» Goal of the exercise:
All of the entries need to be repeated exactly. Leave nothing out.

[Extracted records]
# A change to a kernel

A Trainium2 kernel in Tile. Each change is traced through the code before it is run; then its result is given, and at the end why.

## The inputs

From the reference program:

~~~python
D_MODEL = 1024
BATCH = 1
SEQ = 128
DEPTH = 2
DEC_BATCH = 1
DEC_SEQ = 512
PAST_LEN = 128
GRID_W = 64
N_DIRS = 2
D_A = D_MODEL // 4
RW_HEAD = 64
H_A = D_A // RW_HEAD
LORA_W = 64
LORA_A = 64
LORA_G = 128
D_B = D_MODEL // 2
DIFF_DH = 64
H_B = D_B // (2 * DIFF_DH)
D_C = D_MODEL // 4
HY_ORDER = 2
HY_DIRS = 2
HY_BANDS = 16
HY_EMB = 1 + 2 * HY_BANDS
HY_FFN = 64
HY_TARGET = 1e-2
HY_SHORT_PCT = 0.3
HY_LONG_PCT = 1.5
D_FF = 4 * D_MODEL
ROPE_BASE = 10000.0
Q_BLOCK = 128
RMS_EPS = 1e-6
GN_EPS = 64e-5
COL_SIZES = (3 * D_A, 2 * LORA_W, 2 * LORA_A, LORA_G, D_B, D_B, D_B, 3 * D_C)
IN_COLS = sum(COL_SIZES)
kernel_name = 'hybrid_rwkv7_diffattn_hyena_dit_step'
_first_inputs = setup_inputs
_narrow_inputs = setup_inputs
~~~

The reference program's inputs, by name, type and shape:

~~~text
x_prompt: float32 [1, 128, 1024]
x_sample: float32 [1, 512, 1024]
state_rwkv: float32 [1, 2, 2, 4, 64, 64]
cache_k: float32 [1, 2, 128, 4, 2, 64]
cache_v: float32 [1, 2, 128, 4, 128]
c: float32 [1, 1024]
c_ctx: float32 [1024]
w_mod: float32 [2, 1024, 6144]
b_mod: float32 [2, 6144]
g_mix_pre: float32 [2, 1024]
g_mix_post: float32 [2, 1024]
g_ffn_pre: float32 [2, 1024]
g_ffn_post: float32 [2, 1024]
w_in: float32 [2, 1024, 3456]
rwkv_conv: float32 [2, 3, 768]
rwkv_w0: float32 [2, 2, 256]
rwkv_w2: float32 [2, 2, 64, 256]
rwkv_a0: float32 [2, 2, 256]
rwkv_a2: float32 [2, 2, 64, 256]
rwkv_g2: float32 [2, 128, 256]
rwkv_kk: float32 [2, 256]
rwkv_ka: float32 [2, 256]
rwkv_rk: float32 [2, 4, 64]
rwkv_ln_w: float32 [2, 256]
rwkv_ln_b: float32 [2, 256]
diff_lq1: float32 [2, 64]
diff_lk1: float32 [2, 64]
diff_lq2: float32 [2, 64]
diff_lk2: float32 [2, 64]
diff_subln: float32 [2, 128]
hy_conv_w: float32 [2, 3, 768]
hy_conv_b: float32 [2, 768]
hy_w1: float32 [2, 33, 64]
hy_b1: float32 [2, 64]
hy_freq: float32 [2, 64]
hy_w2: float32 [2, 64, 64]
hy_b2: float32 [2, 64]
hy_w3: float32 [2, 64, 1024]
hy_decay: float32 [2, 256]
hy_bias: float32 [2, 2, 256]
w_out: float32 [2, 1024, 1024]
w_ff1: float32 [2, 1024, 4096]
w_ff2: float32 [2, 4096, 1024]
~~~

» Answer box:
# A change to a kernel

A Trainium2 kernel in Tile. Each change is traced through the code before it is run; then its result is given, and at the end why.

## The inputs

From the reference program:

~~~python
D_MODEL = 1024
BATCH = 1
SEQ = 128
DEPTH = 2
DEC_BATCH = 1
DEC_SEQ = 512
PAST_LEN = 128
GRID_W = 64
N_DIRS = 2
D_A = D_MODEL // 4
RW_HEAD = 64
H_A = D_A // RW_HEAD
LORA_W = 64
LORA_A = 64
LORA_G = 128
D_B = D_MODEL // 2
DIFF_DH = 64
H_B = D_B // (2 * DIFF_DH)
D_C = D_MODEL // 4
HY_ORDER = 2
HY_DIRS = 2
HY_BANDS = 16
HY_EMB = 1 + 2 * HY_BANDS
HY_FFN = 64
HY_TARGET = 1e-2
HY_SHORT_PCT = 0.3
HY_LONG_PCT = 1.5
D_FF = 4 * D_MODEL
ROPE_BASE = 10000.0
Q_BLOCK = 128
RMS_EPS = 1e-6
GN_EPS = 64e-5
COL_SIZES = (3 * D_A, 2 * LORA_W, 2 * LORA_A, LORA_G, D_B, D_B, D_B, 3 * D_C)
IN_COLS = sum(COL_SIZES)
kernel_name = 'hybrid_rwkv7_diffattn_hyena_dit_step'
_first_inputs = setup_inputs
_narrow_inputs = setup_inputs
~~~

The reference program's inputs, by name, type and shape:

~~~text
x_prompt: float32 [1, 128, 1024]
x_sample: float32 [1, 512, 1024]
state_rwkv: float32 [1, 2, 2, 4, 64, 64]
cache_k: float32 [1, 2, 128, 4, 2, 64]
cache_v: float32 [1, 2, 128, 4, 128]
c: float32 [1, 1024]
c_ctx: float32 [1024]
w_mod: float32 [2, 1024, 6144]
b_mod: float32 [2, 6144]
g_mix_pre: float32 [2, 1024]
g_mix_post: float32 [2, 1024]
g_ffn_pre: float32 [2, 1024]
g_ffn_post: float32 [2, 1024]
w_in: float32 [2, 1024, 3456]
rwkv_conv: float32 [2, 3, 768]
rwkv_w0: float32 [2, 2, 256]
rwkv_w2: float32 [2, 2, 64, 256]
rwkv_a0: float32 [2, 2, 256]
rwkv_a2: float32 [2, 2, 64, 256]
rwkv_g2: float32 [2, 128, 256]
rwkv_kk: float32 [2, 256]
rwkv_ka: float32 [2, 256]
rwkv_rk: float32 [2, 4, 64]
rwkv_ln_w: float32 [2, 256]
rwkv_ln_b: float32 [2, 256]
diff_lq1: float32 [2, 64]
diff_lk1: float32 [2, 64]
diff_lq2: float32 [2, 64]
diff_lk2: float32 [2, 64]
diff_subln: float32 [2, 128]
hy_conv_w: float32 [2, 3, 768]
hy_conv_b: float32 [2, 768]
hy_w1: float32 [2, 33, 64]
hy_b1: float32 [2, 64]
hy_freq: float32 [2, 64]
hy_w2: float32 [2, 64, 64]
hy_b2: float32 [2, 64]
hy_w3: float32 [2, 64, 1024]
hy_decay: float32 [2, 256]
hy_bias: float32 [2, 2, 256]
w_out: float32 [2, 1024, 1024]
w_ff1: float32 [2, 1024, 4096]
w_ff2: float32 [2, 4096, 1024]
~~~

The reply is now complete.